AIM OF THE EXERCISE
Reproduce the data below in full. Nothing should differ from the original.

DATASET RECORDS
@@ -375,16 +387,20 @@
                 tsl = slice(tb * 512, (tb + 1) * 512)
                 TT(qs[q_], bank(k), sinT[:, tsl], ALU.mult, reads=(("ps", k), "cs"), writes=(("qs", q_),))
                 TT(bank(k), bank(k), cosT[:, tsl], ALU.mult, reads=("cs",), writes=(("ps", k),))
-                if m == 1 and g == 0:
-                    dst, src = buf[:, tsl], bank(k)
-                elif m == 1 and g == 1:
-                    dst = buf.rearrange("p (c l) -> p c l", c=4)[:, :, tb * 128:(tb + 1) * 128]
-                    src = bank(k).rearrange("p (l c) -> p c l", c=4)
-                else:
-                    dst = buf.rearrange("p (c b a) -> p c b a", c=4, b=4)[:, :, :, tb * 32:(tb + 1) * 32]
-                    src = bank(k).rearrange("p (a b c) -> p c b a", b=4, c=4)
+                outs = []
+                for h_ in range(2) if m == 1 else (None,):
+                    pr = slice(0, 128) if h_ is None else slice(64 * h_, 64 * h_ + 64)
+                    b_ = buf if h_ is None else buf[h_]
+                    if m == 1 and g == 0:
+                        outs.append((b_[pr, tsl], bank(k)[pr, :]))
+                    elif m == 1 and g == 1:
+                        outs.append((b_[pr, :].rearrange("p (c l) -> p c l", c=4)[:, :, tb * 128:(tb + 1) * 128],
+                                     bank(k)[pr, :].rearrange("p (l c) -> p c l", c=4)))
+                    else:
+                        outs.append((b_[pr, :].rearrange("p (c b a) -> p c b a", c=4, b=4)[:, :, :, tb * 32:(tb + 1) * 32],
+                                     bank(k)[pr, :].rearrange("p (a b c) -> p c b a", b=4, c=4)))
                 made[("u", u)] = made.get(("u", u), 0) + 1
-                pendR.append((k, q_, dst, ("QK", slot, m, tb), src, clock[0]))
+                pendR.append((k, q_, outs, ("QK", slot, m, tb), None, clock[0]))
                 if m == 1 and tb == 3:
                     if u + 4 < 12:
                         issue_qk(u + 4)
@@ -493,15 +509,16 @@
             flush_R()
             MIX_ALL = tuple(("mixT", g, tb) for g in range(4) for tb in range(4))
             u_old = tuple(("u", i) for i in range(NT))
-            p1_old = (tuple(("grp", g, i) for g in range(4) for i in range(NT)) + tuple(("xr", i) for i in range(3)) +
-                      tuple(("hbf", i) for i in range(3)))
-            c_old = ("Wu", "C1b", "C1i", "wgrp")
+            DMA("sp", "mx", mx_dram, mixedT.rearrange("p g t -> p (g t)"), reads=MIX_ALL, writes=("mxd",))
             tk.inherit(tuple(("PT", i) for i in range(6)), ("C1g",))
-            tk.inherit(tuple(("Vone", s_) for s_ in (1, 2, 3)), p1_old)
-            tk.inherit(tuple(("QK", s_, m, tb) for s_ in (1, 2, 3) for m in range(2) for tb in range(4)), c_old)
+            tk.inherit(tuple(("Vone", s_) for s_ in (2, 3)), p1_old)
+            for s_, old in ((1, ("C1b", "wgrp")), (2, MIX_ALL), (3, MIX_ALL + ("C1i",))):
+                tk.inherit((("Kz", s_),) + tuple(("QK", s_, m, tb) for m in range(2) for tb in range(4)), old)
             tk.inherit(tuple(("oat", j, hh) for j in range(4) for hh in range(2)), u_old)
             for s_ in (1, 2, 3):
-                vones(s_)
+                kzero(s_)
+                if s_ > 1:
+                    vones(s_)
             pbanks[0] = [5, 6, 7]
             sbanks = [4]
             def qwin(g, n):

EXPECTED ANSWER
@@ -375,16 +387,20 @@
                 tsl = slice(tb * 512, (tb + 1) * 512)
                 TT(qs[q_], bank(k), sinT[:, tsl], ALU.mult, reads=(("ps", k), "cs"), writes=(("qs", q_),))
                 TT(bank(k), bank(k), cosT[:, tsl], ALU.mult, reads=("cs",), writes=(("ps", k),))
-                if m == 1 and g == 0:
-                    dst, src = buf[:, tsl], bank(k)
-                elif m == 1 and g == 1:
-                    dst = buf.rearrange("p (c l) -> p c l", c=4)[:, :, tb * 128:(tb + 1) * 128]
-                    src = bank(k).rearrange("p (l c) -> p c l", c=4)
-                else:
-                    dst = buf.rearrange("p (c b a) -> p c b a", c=4, b=4)[:, :, :, tb * 32:(tb + 1) * 32]
-                    src = bank(k).rearrange("p (a b c) -> p c b a", b=4, c=4)
+                outs = []
+                for h_ in range(2) if m == 1 else (None,):
+                    pr = slice(0, 128) if h_ is None else slice(64 * h_, 64 * h_ + 64)
+                    b_ = buf if h_ is None else buf[h_]
+                    if m == 1 and g == 0:
+                        outs.append((b_[pr, tsl], bank(k)[pr, :]))
+                    elif m == 1 and g == 1:
+                        outs.append((b_[pr, :].rearrange("p (c l) -> p c l", c=4)[:, :, tb * 128:(tb + 1) * 128],
+                                     bank(k)[pr, :].rearrange("p (l c) -> p c l", c=4)))
+                    else:
+                        outs.append((b_[pr, :].rearrange("p (c b a) -> p c b a", c=4, b=4)[:, :, :, tb * 32:(tb + 1) * 32],
+                                     bank(k)[pr, :].rearrange("p (a b c) -> p c b a", b=4, c=4)))
                 made[("u", u)] = made.get(("u", u), 0) + 1
-                pendR.append((k, q_, dst, ("QK", slot, m, tb), src, clock[0]))
+                pendR.append((k, q_, outs, ("QK", slot, m, tb), None, clock[0]))
                 if m == 1 and tb == 3:
                     if u + 4 < 12:
                         issue_qk(u + 4)
@@ -493,15 +509,16 @@
             flush_R()
             MIX_ALL = tuple(("mixT", g, tb) for g in range(4) for tb in range(4))
             u_old = tuple(("u", i) for i in range(NT))
-            p1_old = (tuple(("grp", g, i) for g in range(4) for i in range(NT)) + tuple(("xr", i) for i in range(3)) +
-                      tuple(("hbf", i) for i in range(3)))
-            c_old = ("Wu", "C1b", "C1i", "wgrp")
+            DMA("sp", "mx", mx_dram, mixedT.rearrange("p g t -> p (g t)"), reads=MIX_ALL, writes=("mxd",))
             tk.inherit(tuple(("PT", i) for i in range(6)), ("C1g",))
-            tk.inherit(tuple(("Vone", s_) for s_ in (1, 2, 3)), p1_old)
-            tk.inherit(tuple(("QK", s_, m, tb) for s_ in (1, 2, 3) for m in range(2) for tb in range(4)), c_old)
+            tk.inherit(tuple(("Vone", s_) for s_ in (2, 3)), p1_old)
+            for s_, old in ((1, ("C1b", "wgrp")), (2, MIX_ALL), (3, MIX_ALL + ("C1i",))):
+                tk.inherit((("Kz", s_),) + tuple(("QK", s_, m, tb) for m in range(2) for tb in range(4)), old)
             tk.inherit(tuple(("oat", j, hh) for j in range(4) for hh in range(2)), u_old)
             for s_ in (1, 2, 3):
-                vones(s_)
+                kzero(s_)
+                if s_ > 1:
+                    vones(s_)
             pbanks[0] = [5, 6, 7]
             sbanks = [4]
             def qwin(g, n):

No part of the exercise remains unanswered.